■ **Work required**
Reading the listing that follows, count the lines where "noise" appears, and answer with only that count.
_____
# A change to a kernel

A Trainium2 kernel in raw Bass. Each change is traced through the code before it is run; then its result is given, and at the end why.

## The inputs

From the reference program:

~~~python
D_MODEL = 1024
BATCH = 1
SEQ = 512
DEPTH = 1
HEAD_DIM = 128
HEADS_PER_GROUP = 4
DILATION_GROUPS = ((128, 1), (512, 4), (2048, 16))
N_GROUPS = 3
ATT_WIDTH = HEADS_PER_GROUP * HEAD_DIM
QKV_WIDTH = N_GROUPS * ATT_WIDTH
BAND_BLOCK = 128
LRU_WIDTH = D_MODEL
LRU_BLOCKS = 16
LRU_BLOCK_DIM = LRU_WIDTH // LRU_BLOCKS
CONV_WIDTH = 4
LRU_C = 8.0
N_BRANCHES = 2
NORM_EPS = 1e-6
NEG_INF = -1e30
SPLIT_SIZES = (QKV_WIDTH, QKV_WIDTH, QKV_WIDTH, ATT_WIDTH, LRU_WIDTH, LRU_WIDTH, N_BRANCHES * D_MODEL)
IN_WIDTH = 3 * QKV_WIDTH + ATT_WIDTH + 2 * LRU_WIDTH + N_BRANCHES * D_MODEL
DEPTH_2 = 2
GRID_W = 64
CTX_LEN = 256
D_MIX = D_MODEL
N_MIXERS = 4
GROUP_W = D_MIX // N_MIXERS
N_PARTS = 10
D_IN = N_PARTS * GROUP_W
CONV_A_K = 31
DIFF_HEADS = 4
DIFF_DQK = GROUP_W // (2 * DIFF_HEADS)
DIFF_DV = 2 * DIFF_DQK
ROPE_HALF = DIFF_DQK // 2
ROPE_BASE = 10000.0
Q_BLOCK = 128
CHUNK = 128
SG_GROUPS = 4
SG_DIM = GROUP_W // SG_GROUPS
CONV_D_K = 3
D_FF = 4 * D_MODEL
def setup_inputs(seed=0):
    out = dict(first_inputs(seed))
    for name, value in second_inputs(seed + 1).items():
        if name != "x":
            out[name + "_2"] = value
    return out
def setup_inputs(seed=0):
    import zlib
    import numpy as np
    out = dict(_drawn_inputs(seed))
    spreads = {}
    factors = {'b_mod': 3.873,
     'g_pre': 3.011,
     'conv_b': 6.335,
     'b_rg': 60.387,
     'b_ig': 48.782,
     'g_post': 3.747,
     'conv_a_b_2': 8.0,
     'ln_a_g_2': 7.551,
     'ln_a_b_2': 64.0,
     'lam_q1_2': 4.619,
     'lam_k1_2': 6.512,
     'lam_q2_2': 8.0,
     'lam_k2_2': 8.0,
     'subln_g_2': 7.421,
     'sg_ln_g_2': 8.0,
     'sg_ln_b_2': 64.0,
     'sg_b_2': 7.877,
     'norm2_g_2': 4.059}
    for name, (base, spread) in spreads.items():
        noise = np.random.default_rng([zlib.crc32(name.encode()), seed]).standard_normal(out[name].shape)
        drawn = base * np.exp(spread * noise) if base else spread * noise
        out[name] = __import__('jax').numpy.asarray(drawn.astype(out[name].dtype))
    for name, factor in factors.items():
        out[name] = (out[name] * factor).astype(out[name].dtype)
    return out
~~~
_____
■ **Reply**
2